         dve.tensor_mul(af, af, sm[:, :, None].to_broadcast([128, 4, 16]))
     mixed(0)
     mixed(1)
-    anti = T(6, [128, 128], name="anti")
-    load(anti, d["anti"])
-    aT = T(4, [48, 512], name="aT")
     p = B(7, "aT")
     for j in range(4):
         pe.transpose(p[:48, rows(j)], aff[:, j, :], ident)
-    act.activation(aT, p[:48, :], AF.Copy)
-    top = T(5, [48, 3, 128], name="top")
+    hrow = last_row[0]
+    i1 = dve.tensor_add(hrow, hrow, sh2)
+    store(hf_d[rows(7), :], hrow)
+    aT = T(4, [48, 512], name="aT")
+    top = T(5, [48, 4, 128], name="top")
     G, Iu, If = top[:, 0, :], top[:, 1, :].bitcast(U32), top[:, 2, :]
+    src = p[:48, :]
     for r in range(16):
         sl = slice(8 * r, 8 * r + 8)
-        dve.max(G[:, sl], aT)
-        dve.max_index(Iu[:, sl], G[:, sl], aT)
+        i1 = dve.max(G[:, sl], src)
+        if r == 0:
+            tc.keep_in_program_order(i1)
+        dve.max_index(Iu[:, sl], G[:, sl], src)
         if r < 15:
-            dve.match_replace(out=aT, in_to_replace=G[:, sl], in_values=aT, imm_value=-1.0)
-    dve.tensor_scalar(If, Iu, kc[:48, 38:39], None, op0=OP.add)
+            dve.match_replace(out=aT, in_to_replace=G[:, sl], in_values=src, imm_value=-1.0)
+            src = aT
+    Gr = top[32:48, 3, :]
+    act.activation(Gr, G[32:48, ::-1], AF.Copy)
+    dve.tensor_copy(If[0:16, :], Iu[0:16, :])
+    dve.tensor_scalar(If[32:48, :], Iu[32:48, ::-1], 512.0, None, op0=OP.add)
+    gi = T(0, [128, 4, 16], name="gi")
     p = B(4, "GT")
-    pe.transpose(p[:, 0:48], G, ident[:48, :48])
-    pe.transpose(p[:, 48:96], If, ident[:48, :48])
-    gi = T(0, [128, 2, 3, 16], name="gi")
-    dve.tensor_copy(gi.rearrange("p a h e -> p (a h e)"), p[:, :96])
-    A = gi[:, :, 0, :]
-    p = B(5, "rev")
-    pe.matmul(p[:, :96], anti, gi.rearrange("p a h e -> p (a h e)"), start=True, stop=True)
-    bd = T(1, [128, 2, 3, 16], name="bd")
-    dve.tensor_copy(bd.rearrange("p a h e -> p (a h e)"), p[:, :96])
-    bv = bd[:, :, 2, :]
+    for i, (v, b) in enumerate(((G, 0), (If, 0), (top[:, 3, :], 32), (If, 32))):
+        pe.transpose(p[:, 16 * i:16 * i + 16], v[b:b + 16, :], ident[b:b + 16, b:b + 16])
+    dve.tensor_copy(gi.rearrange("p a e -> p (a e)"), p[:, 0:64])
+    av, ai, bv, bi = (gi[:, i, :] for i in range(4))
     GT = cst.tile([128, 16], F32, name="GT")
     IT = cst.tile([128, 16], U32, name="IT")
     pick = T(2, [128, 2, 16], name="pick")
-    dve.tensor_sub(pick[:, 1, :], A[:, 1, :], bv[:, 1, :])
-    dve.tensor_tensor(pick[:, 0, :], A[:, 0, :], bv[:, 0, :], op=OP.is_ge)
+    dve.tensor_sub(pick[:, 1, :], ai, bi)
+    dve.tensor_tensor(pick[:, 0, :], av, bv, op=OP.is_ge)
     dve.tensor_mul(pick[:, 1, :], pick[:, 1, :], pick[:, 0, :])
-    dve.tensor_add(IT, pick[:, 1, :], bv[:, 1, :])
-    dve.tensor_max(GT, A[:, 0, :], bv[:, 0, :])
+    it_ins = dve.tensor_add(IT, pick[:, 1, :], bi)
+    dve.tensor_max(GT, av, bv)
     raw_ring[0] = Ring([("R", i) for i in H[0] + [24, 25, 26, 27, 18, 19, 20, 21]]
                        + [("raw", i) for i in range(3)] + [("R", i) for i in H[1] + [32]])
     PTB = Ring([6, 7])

**********

What is being asked >> When the line with "sl = slice(8 * r, 8 * r + 8)" is reached in the data above, begin copying, and stop after the line with "top[32:48, 3, :]"; copy each line exactly, both ends included.

Answer to this task >>
         sl = slice(8 * r, 8 * r + 8)
-        dve.max(G[:, sl], aT)
-        dve.max_index(Iu[:, sl], G[:, sl], aT)
+        i1 = dve.max(G[:, sl], src)
+        if r == 0:
+            tc.keep_in_program_order(i1)
+        dve.max_index(Iu[:, sl], G[:, sl], src)
         if r < 15:
-            dve.match_replace(out=aT, in_to_replace=G[:, sl], in_values=aT, imm_value=-1.0)
-    dve.tensor_scalar(If, Iu, kc[:48, 38:39], None, op0=OP.add)
+            dve.match_replace(out=aT, in_to_replace=G[:, sl], in_values=src, imm_value=-1.0)
+            src = aT
+    Gr = top[32:48, 3, :]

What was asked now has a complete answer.